Dataset entries
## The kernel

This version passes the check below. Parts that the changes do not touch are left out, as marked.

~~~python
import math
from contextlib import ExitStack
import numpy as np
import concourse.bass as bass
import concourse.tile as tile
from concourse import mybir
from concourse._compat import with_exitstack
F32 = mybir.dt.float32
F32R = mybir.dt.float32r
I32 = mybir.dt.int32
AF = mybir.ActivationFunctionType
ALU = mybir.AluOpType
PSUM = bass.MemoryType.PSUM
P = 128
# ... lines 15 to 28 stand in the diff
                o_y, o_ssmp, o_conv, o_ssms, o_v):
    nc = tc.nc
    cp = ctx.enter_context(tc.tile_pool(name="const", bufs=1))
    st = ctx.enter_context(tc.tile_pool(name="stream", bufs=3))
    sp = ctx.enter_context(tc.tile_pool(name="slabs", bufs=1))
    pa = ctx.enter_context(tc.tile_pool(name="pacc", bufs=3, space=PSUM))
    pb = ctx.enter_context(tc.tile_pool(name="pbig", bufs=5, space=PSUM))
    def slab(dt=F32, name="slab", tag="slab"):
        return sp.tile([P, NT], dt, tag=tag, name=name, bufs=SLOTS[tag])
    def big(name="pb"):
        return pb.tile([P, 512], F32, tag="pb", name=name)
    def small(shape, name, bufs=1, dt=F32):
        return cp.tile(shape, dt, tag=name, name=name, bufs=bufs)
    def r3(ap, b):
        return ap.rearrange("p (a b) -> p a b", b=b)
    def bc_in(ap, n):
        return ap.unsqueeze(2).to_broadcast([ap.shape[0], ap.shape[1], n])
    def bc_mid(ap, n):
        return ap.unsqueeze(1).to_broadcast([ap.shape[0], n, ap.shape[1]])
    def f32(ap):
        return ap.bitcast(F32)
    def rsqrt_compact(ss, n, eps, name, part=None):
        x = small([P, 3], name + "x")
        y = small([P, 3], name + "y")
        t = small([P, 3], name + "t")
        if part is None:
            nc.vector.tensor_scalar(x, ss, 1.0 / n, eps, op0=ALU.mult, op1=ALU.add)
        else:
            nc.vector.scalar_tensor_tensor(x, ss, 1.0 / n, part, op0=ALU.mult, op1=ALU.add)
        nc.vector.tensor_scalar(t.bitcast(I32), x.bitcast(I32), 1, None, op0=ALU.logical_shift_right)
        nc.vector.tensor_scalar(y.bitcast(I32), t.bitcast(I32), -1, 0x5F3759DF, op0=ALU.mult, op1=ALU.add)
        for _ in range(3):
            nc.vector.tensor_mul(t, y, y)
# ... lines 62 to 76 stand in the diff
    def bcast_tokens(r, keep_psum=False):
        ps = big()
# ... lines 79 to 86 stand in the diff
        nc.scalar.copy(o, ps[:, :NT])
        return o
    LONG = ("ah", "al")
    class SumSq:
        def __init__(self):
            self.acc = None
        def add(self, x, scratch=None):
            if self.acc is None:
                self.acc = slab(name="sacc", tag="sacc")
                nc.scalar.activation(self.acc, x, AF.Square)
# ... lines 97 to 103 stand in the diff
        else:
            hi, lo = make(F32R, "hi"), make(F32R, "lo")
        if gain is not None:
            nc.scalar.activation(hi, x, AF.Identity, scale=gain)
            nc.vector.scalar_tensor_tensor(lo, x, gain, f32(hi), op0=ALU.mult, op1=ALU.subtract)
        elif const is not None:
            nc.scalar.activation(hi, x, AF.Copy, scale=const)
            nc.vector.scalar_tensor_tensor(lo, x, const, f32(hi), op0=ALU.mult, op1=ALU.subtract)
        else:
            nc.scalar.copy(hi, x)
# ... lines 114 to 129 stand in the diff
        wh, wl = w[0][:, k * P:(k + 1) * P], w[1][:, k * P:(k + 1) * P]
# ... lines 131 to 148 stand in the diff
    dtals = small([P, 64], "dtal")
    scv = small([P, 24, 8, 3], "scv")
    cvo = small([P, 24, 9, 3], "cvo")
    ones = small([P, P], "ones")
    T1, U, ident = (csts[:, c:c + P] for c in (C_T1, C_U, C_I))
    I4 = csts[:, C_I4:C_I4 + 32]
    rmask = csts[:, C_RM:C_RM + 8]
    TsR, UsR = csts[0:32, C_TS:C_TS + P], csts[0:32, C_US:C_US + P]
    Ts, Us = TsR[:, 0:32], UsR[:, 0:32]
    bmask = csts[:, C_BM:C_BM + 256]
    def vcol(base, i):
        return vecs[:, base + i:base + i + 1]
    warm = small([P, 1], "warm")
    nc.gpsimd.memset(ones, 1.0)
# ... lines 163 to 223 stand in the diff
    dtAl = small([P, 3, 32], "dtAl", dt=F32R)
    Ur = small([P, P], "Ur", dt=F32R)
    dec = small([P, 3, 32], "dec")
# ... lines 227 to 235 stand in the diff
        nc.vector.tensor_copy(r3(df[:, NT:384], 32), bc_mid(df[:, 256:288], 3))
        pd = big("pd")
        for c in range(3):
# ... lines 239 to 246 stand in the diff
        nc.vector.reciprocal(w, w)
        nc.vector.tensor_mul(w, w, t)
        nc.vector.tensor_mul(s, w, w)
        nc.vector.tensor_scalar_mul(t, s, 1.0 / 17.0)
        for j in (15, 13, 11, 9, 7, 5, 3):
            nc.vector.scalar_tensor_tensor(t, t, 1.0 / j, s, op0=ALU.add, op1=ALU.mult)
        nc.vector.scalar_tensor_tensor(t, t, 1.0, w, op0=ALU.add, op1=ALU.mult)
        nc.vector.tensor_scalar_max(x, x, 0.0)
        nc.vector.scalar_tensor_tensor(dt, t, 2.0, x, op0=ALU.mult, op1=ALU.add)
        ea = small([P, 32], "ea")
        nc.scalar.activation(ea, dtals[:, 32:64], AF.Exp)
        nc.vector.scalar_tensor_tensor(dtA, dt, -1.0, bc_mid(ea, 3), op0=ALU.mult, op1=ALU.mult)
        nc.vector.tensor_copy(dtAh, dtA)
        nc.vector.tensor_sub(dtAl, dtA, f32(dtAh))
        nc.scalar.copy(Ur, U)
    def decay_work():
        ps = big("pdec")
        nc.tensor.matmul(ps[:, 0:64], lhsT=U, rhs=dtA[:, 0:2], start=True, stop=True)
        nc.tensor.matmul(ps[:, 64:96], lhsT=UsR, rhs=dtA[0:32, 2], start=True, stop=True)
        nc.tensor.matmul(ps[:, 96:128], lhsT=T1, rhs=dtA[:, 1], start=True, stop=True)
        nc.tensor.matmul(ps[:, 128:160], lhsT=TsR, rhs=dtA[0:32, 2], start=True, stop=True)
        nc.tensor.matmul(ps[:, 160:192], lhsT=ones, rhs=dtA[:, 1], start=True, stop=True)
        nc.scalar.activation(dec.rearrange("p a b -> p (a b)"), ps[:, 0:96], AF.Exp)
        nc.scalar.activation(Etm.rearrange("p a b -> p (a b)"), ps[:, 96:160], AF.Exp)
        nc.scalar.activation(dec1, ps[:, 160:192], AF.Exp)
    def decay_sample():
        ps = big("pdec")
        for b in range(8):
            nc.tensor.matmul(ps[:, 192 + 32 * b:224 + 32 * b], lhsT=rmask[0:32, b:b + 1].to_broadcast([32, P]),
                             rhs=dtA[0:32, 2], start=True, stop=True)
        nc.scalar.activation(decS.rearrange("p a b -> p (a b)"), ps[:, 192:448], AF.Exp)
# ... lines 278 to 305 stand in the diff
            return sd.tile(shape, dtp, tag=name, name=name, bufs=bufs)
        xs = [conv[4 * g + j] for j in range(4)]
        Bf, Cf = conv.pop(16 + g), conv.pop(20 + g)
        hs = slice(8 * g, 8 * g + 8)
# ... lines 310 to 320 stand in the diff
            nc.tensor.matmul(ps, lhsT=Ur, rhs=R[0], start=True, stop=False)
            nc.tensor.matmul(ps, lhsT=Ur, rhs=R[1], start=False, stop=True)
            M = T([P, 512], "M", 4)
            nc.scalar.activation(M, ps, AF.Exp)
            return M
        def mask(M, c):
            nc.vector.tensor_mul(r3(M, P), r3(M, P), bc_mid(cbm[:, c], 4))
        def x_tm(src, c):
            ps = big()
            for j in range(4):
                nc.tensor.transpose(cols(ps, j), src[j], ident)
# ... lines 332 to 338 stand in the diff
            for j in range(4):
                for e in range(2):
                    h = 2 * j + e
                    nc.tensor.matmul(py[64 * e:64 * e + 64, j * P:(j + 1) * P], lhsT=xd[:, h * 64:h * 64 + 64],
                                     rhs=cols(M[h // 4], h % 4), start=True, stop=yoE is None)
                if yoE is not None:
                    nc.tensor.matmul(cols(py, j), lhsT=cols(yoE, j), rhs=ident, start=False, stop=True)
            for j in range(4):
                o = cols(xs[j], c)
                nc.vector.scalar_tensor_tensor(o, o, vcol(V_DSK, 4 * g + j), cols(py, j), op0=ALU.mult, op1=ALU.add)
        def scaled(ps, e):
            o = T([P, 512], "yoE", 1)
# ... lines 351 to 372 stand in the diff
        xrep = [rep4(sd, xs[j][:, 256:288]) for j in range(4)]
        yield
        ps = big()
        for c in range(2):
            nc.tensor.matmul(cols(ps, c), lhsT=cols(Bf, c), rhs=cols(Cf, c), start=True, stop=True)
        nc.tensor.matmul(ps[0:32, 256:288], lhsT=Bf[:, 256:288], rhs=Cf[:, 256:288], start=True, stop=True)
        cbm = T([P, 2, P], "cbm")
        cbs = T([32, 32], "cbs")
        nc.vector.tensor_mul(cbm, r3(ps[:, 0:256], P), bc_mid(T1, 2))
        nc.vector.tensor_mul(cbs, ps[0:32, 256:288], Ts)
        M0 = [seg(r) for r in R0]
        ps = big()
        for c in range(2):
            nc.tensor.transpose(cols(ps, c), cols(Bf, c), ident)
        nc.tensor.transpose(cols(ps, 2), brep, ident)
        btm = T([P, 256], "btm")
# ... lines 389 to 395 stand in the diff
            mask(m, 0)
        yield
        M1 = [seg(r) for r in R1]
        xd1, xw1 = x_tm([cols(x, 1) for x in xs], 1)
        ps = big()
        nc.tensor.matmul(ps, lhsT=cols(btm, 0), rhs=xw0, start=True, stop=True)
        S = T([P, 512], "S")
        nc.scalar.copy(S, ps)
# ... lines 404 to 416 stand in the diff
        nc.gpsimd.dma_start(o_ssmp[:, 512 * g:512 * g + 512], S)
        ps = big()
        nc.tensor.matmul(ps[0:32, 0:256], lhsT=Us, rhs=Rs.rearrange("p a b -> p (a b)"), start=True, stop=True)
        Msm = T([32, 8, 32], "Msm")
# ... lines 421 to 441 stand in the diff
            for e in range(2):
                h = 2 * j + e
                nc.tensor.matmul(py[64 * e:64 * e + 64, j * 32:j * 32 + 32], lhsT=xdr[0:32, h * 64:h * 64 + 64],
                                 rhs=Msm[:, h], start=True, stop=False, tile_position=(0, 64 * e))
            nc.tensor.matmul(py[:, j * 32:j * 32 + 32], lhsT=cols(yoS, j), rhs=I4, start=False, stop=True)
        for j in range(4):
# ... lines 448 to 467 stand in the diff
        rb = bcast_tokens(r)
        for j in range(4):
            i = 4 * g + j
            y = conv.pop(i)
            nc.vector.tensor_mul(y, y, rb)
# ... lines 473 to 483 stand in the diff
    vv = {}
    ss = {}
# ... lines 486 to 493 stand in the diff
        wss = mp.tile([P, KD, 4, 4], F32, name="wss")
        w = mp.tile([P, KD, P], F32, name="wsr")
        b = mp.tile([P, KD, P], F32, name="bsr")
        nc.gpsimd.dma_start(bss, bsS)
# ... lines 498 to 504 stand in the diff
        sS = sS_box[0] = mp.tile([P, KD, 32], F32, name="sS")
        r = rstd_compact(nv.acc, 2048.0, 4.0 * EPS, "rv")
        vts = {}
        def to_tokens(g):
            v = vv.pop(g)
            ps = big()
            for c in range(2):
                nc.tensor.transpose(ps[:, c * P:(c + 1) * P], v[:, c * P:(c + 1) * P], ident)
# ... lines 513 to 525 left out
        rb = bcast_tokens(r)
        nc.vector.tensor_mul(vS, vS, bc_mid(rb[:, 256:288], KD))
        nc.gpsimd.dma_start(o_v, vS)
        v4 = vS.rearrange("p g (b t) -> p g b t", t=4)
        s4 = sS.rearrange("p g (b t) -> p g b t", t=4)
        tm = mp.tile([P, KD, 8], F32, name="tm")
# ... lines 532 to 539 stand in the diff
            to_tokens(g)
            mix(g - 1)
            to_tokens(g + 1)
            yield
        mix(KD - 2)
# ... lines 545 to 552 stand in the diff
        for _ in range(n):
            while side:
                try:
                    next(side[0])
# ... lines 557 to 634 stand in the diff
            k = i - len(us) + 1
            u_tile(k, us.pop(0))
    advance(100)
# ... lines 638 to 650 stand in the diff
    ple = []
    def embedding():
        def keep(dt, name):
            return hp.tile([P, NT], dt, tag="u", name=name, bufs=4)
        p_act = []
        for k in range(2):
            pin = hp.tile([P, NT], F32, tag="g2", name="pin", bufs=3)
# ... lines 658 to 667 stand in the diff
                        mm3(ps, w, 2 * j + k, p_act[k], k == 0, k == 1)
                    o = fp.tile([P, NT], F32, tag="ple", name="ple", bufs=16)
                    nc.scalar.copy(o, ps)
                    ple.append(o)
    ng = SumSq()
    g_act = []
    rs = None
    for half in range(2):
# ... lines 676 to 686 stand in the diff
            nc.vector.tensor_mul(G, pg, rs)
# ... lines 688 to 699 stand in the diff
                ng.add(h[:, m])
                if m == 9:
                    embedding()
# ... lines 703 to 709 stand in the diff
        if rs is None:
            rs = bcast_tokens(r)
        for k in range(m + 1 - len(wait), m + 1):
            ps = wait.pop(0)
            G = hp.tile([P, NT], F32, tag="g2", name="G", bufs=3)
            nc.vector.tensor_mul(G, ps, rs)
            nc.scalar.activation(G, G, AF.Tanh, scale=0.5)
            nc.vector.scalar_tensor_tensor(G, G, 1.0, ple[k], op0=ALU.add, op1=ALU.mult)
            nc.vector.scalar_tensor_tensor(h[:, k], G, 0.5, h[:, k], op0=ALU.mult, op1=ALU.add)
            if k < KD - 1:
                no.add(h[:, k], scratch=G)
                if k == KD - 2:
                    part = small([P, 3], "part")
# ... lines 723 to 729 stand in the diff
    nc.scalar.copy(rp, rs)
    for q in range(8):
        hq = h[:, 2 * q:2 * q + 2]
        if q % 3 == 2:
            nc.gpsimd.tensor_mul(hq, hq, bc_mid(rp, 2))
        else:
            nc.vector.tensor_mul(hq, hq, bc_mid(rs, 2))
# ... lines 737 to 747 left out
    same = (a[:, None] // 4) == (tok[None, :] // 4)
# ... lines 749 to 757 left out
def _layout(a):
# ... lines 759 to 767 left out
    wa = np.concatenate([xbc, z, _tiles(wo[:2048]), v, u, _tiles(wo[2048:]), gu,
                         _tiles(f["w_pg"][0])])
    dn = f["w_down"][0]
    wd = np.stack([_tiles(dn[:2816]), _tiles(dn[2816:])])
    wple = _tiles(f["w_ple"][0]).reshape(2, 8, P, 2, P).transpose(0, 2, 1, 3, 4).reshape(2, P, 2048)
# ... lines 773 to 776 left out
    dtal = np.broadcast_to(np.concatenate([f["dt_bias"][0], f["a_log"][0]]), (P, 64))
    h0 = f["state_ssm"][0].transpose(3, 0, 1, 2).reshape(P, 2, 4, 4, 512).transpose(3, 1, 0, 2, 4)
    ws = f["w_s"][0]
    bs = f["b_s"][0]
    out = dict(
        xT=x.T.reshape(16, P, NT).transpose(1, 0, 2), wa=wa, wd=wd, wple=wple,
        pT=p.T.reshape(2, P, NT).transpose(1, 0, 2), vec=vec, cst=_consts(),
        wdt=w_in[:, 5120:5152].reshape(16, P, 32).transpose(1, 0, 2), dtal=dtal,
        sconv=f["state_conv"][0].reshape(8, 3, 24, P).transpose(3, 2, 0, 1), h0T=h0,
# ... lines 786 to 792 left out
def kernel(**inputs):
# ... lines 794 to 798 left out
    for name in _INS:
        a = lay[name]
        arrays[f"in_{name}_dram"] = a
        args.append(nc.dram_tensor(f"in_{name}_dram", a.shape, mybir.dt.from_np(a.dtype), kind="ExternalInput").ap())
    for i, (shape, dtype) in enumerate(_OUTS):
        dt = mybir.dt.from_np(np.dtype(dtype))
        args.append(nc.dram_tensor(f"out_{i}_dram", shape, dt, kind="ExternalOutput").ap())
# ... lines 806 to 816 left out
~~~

**Assigned task**.
Would you please copy exactly the part of the entries above that begins at the line containing "ps[:, 0:96], AF.Exp)" and ends at the line containing "nc.tensor.matmul(ps[:, 192 +", both lines included?

**Solution for this exercise**.
        nc.scalar.activation(dec.rearrange("p a b -> p (a b)"), ps[:, 0:96], AF.Exp)
        nc.scalar.activation(Etm.rearrange("p a b -> p (a b)"), ps[:, 96:160], AF.Exp)
        nc.scalar.activation(dec1, ps[:, 160:192], AF.Exp)
    def decay_sample():
        ps = big("pdec")
        for b in range(8):
            nc.tensor.matmul(ps[:, 192 + 32 * b:224 + 32 * b], lhsT=rmask[0:32, b:b + 1].to_broadcast([32, P]),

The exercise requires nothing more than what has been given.